YOUR TASK
Where does the word "POOL" appear in the data? Copy every line that holds it.

MATERIAL FOR THE TASK
*** Block opens ***
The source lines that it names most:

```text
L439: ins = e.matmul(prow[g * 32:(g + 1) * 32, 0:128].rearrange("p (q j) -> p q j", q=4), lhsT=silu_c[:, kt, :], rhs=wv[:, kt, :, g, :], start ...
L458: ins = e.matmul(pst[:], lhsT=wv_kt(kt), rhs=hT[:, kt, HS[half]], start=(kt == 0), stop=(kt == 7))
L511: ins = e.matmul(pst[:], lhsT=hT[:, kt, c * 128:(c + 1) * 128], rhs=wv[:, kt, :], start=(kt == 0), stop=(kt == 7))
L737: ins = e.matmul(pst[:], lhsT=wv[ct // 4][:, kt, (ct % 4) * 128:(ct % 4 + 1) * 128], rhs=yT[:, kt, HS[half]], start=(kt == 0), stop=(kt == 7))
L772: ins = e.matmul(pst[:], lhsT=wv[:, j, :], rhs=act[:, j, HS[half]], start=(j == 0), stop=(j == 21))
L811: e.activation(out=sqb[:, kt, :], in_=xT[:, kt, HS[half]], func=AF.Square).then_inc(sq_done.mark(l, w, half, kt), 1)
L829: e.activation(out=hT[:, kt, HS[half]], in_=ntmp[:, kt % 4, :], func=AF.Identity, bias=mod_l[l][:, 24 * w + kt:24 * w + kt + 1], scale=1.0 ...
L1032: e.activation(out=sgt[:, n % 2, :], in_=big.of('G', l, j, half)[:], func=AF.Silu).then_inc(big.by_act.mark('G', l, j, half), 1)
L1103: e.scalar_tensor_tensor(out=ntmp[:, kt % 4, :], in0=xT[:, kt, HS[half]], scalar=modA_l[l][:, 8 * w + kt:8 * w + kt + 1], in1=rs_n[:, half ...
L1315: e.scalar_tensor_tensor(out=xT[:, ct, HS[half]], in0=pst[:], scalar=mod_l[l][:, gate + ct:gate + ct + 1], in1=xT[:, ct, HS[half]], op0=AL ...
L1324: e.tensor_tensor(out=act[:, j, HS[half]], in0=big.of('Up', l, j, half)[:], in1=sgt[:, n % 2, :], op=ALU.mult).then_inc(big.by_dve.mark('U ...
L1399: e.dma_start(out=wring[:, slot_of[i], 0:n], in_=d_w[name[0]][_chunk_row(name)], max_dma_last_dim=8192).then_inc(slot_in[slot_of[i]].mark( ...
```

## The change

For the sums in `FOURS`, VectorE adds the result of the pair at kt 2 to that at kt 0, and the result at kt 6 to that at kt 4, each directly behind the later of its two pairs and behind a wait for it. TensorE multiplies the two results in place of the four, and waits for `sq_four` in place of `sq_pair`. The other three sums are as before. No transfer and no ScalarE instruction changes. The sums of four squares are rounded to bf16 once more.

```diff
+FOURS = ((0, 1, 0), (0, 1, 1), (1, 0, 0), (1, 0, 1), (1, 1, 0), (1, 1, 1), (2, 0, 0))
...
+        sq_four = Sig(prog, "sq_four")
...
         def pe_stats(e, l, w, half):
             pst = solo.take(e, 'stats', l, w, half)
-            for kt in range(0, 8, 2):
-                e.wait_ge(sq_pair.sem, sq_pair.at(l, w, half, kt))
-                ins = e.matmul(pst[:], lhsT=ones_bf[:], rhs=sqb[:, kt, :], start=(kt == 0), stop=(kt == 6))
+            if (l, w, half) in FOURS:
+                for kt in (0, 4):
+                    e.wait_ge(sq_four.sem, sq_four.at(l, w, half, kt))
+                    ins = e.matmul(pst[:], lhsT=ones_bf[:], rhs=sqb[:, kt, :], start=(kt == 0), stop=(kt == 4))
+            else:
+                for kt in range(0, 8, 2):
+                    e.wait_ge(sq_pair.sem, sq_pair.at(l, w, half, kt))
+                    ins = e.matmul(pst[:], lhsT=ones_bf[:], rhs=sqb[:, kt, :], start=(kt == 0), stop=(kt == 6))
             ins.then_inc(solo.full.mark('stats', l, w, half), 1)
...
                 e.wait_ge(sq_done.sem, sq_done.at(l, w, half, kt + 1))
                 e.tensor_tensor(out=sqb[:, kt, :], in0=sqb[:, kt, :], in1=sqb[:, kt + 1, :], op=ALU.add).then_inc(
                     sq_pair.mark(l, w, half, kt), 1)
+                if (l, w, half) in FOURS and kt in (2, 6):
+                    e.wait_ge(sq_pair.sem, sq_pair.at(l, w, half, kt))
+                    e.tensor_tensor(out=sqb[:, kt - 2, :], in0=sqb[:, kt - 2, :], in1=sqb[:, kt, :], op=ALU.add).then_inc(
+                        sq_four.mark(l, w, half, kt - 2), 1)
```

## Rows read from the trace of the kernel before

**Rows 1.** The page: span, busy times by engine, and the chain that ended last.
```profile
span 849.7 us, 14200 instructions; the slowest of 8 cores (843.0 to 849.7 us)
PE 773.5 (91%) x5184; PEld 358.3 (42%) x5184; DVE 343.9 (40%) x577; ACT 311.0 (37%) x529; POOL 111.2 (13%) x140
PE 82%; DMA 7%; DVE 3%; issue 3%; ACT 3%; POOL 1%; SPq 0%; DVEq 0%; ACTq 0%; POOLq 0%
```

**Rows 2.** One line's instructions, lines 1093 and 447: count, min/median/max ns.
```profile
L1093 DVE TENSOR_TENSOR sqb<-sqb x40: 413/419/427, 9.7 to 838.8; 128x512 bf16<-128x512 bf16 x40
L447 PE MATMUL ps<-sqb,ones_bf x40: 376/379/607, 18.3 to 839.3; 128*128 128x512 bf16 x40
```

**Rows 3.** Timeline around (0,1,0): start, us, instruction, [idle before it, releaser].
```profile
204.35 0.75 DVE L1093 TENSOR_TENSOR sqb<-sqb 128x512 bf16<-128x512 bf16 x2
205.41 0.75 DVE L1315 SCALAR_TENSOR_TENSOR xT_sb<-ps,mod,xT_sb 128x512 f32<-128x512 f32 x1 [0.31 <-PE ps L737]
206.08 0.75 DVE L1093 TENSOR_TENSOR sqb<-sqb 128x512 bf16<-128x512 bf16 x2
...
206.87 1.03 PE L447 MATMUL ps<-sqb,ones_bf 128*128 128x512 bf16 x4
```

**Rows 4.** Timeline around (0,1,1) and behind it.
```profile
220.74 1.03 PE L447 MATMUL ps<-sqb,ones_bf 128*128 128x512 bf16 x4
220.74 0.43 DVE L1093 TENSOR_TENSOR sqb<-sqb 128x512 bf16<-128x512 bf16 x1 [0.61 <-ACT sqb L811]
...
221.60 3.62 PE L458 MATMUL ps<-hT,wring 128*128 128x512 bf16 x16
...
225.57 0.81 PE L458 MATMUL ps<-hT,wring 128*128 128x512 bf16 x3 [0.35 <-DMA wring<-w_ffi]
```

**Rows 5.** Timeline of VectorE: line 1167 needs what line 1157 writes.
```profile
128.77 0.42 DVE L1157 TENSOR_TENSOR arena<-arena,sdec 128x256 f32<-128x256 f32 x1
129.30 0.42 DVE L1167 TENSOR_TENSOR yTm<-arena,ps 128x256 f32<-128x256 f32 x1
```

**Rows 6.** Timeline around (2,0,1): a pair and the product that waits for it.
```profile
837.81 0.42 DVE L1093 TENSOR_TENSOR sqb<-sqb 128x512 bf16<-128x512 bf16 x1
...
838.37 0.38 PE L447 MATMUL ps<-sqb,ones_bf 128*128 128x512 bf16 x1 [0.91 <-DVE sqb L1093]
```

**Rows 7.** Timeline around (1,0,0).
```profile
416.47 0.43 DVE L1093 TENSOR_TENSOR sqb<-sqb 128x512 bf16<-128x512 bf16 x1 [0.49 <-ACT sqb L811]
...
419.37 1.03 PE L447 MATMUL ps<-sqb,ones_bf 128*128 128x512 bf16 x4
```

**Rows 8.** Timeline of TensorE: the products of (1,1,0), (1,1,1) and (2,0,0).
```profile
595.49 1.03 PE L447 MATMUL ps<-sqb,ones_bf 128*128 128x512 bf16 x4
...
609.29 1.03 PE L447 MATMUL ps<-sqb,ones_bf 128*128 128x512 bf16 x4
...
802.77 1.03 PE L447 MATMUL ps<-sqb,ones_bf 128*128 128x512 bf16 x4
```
*** Block closes ***
EXPECTED ANSWER
PE 773.5 (91%) x5184; PEld 358.3 (42%) x5184; DVE 343.9 (40%) x577; ACT 311.0 (37%) x529; POOL 111.2 (13%) x140
PE 82%; DMA 7%; DVE 3%; issue 3%; ACT 3%; POOL 1%; SPq 0%; DVEq 0%; ACTq 0%; POOLq 0%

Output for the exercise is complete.